**ABOUT THIS TASK:**
Which lines in the records below mention the word "range"? Copy each one out.

**STUDY MATERIAL:**
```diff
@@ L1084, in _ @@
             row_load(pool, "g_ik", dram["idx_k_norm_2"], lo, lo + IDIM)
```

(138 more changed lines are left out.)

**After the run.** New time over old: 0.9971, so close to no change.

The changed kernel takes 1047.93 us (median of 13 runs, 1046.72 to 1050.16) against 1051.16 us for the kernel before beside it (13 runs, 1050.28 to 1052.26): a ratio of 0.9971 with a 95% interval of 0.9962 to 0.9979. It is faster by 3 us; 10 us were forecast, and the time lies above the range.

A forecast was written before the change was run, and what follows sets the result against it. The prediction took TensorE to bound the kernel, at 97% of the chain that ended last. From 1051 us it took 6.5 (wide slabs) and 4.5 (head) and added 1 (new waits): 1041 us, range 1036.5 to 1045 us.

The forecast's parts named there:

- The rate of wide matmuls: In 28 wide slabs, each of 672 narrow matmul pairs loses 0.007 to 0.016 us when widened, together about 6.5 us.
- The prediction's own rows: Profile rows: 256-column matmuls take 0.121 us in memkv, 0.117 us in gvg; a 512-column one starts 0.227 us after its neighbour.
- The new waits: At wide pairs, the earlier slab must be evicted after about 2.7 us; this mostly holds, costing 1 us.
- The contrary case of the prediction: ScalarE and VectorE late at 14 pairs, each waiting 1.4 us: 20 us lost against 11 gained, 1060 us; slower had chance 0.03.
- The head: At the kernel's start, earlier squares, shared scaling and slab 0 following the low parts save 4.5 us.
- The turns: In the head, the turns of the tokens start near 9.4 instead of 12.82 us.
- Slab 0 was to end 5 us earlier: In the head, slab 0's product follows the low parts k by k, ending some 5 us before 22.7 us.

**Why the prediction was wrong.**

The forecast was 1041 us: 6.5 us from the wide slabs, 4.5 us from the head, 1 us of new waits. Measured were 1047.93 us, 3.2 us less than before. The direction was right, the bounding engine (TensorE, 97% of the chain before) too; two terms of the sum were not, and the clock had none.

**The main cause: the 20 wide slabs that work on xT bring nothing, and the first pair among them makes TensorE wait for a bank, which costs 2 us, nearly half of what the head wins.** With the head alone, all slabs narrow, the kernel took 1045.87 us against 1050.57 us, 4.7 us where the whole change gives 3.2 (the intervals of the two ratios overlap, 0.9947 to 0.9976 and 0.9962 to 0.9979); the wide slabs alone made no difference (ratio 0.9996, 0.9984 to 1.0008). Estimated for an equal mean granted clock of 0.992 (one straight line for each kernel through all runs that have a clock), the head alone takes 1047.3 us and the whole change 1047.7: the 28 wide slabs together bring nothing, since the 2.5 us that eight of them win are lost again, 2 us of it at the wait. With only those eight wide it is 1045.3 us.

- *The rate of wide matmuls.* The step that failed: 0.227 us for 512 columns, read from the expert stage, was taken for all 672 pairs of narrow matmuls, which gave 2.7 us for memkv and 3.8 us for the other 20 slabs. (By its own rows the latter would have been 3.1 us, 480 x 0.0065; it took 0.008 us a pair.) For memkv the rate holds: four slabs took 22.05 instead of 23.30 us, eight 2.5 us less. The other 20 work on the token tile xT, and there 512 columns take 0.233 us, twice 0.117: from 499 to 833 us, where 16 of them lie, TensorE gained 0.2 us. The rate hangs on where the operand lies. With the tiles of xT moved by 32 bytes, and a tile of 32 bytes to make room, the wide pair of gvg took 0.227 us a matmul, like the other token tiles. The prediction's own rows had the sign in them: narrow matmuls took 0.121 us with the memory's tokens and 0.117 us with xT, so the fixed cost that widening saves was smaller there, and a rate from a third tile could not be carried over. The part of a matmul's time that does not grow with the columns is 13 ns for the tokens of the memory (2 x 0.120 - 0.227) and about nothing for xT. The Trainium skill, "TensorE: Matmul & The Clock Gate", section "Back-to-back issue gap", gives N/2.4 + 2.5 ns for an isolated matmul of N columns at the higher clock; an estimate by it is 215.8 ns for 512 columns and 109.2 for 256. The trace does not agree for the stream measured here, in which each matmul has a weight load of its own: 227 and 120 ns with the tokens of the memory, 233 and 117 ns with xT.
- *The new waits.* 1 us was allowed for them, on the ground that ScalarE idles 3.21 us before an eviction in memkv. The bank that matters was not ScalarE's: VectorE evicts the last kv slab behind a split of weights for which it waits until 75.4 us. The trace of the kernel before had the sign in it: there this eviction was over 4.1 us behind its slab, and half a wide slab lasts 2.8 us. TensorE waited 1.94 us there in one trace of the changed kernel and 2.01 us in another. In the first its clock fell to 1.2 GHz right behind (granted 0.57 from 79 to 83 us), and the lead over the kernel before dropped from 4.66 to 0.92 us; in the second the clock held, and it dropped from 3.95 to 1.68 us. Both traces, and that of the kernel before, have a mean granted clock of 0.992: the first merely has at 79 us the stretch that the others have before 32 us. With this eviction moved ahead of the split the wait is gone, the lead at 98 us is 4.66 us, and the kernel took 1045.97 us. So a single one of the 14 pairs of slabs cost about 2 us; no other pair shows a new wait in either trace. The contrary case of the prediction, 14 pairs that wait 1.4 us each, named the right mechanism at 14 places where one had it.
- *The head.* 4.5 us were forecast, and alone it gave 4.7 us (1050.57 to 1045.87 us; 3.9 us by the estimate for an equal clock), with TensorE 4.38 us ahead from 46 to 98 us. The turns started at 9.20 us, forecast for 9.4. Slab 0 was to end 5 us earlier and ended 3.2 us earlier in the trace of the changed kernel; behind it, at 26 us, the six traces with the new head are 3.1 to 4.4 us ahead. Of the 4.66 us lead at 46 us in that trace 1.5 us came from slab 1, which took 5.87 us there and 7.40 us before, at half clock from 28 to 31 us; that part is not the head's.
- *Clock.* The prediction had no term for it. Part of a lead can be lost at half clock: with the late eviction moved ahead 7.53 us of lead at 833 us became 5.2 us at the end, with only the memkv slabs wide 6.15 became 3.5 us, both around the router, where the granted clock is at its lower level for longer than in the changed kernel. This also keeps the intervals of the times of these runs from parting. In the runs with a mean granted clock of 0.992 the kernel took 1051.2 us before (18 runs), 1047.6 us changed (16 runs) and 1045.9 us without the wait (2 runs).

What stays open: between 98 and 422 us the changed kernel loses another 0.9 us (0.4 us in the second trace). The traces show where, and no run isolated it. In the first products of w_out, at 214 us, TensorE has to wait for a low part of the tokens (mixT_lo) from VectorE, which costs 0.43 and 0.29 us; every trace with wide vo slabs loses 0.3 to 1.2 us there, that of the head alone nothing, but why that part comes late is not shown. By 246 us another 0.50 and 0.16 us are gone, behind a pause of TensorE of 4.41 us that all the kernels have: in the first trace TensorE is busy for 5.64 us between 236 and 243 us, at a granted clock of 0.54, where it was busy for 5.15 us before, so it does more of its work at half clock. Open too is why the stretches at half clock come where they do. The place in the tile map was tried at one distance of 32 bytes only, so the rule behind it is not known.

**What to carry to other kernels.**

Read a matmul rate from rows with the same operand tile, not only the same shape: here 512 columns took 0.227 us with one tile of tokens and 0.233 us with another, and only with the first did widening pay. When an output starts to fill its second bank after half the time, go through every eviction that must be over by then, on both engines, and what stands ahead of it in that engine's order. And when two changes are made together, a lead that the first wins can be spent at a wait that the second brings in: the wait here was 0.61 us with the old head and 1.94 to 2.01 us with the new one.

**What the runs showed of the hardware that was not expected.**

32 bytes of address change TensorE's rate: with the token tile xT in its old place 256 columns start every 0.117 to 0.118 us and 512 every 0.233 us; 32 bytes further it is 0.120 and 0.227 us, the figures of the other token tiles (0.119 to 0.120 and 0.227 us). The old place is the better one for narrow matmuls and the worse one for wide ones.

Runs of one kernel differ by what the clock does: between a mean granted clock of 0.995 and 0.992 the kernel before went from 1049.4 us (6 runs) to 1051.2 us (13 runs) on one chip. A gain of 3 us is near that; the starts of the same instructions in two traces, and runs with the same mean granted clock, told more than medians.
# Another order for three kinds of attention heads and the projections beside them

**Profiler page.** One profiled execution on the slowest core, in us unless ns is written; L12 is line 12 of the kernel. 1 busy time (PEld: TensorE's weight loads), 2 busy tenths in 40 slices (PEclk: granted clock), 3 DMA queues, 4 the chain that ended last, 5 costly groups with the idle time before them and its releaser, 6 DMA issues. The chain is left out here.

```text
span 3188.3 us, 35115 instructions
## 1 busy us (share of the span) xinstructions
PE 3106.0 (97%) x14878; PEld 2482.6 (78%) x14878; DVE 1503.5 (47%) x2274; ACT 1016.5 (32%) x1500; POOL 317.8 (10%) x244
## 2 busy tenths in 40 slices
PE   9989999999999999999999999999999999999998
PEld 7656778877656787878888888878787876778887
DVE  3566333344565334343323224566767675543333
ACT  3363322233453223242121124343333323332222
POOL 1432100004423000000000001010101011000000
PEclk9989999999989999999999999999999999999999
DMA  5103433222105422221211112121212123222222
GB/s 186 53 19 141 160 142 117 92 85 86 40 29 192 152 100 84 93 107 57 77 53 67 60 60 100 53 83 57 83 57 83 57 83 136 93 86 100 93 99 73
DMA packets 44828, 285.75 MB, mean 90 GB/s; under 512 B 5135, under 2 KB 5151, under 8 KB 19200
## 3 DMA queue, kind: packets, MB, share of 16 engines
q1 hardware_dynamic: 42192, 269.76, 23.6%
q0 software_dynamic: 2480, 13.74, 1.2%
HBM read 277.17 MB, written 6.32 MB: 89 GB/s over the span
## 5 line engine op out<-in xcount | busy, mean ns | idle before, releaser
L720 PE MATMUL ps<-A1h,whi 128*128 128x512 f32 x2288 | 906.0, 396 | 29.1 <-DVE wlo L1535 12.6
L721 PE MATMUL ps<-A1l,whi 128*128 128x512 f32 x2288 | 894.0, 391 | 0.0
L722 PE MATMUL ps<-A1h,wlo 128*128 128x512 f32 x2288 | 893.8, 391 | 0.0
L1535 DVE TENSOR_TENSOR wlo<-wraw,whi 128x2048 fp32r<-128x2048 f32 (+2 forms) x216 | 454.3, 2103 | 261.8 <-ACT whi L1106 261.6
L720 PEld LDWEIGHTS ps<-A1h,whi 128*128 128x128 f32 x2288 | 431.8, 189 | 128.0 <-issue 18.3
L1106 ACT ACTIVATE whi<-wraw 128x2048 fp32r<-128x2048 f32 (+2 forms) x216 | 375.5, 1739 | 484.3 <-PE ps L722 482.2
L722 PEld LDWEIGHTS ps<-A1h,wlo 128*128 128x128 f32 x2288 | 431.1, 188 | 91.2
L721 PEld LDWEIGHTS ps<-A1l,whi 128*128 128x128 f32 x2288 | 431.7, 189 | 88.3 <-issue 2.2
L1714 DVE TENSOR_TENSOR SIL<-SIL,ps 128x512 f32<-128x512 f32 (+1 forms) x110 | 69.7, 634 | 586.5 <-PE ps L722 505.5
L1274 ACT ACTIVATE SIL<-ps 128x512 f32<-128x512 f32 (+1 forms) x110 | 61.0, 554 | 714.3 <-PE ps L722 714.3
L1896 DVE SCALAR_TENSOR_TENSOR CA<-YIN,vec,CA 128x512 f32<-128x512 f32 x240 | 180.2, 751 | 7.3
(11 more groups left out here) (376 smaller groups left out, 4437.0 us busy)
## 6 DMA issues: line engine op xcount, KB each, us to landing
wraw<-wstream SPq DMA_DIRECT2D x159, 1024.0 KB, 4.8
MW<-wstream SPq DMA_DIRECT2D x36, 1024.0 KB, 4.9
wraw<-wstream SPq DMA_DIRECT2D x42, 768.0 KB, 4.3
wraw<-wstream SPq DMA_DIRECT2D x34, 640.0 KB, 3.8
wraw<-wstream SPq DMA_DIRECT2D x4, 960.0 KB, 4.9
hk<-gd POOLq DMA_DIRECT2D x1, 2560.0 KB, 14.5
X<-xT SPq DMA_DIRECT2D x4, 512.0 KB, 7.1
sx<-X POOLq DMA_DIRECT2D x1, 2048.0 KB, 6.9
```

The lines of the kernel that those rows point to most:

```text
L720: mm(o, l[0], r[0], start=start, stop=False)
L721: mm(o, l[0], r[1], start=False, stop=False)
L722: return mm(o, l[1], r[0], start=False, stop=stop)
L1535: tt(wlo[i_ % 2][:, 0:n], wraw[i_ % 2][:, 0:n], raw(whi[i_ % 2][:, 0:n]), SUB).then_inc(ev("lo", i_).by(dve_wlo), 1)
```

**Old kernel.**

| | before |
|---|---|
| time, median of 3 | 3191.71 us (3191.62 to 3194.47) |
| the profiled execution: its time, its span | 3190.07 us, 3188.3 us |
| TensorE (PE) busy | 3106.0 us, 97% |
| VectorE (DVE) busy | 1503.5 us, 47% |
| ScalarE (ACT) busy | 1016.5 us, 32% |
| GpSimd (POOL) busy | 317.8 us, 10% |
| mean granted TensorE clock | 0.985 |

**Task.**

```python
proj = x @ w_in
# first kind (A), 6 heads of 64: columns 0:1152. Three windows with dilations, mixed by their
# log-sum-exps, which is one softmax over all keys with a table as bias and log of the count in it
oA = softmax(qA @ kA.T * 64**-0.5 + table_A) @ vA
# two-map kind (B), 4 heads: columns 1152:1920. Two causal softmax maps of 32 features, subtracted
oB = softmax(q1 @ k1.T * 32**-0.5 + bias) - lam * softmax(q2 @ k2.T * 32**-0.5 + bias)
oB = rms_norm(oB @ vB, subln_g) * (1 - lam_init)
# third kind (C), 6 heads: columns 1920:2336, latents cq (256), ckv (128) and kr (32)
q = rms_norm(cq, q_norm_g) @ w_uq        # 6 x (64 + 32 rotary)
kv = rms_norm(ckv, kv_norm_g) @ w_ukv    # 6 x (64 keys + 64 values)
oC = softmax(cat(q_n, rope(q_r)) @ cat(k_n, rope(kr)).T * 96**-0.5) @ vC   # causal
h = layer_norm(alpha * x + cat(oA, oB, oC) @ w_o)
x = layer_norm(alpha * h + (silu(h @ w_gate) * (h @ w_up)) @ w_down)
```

**TASK RESPONSE:**
The changed kernel takes 1047.93 us (median of 13 runs, 1046.72 to 1050.16) against 1051.16 us for the kernel before beside it (13 runs, 1050.28 to 1052.26): a ratio of 0.9971 with a 95% interval of 0.9962 to 0.9979. It is faster by 3 us; 10 us were forecast, and the time lies above the range.
A forecast was written before the change was run, and what follows sets the result against it. The prediction took TensorE to bound the kernel, at 97% of the chain that ended last. From 1051 us it took 6.5 (wide slabs) and 4.5 (head) and added 1 (new waits): 1041 us, range 1036.5 to 1045 us.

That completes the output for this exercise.